─── The records

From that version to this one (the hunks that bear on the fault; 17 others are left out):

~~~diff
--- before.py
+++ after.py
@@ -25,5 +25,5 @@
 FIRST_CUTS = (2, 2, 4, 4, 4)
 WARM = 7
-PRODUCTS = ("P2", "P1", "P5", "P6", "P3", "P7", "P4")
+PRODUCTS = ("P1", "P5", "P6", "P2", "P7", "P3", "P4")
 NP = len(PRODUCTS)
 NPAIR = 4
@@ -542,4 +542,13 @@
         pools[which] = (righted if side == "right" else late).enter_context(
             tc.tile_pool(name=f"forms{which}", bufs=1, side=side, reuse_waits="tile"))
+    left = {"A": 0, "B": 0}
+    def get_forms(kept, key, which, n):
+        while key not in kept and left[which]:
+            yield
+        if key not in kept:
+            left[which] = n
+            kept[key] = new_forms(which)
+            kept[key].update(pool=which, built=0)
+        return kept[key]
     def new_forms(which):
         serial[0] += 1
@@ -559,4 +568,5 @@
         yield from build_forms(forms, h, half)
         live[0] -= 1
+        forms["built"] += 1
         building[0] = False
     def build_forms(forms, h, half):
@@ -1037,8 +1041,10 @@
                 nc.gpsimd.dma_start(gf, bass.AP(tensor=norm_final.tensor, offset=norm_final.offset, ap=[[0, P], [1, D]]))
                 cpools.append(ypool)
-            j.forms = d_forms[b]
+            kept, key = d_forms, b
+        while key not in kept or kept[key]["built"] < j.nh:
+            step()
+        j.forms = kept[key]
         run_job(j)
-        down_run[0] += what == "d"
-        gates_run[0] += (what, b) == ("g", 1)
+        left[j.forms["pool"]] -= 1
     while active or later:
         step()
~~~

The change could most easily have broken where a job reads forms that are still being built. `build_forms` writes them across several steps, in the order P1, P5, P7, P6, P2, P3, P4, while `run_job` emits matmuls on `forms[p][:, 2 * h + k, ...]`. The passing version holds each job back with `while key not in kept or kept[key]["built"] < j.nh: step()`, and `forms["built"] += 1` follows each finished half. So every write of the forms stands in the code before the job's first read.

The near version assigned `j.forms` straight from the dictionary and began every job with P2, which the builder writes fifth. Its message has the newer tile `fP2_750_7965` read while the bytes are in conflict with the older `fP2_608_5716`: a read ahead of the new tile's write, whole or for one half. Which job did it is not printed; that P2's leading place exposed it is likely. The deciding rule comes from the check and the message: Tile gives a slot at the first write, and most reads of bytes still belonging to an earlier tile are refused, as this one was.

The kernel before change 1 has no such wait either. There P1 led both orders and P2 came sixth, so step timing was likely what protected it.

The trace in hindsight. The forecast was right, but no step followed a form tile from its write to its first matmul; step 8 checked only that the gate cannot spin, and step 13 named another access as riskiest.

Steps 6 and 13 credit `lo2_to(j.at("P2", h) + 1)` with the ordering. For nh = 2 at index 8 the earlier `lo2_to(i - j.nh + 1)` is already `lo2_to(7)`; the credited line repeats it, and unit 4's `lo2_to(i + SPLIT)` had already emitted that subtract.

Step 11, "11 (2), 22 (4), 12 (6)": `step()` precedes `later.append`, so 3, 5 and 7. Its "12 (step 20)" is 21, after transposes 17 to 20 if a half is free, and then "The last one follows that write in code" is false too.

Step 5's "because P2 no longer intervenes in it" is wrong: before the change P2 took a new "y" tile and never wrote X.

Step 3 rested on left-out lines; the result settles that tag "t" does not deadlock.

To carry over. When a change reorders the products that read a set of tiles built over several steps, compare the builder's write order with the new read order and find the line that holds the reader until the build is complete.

──────

Directions for this task: Everything above from the line containing "serial[0] += 1" down to the line containing "The change could" should be copied exactly, both end lines included, and nothing else.

Solution to the exercise:
         serial[0] += 1
@@ -559,4 +568,5 @@
         yield from build_forms(forms, h, half)
         live[0] -= 1
+        forms["built"] += 1
         building[0] = False
     def build_forms(forms, h, half):
@@ -1037,8 +1041,10 @@
                 nc.gpsimd.dma_start(gf, bass.AP(tensor=norm_final.tensor, offset=norm_final.offset, ap=[[0, P], [1, D]]))
                 cpools.append(ypool)
-            j.forms = d_forms[b]
+            kept, key = d_forms, b
+        while key not in kept or kept[key]["built"] < j.nh:
+            step()
+        j.forms = kept[key]
         run_job(j)
-        down_run[0] += what == "d"
-        gates_run[0] += (what, b) == ("g", 1)
+        left[j.forms["pool"]] -= 1
     while active or later:
         step()
~~~

The change could most easily have broken where a job reads forms that are still being built. `build_forms` writes them across several steps, in the order P1, P5, P7, P6, P2, P3, P4, while `run_job` emits matmuls on `forms[p][:, 2 * h + k, ...]`. The passing version holds each job back with `while key not in kept or kept[key]["built"] < j.nh: step()`, and `forms["built"] += 1` follows each finished half. So every write of the forms stands in the code before the job's first read.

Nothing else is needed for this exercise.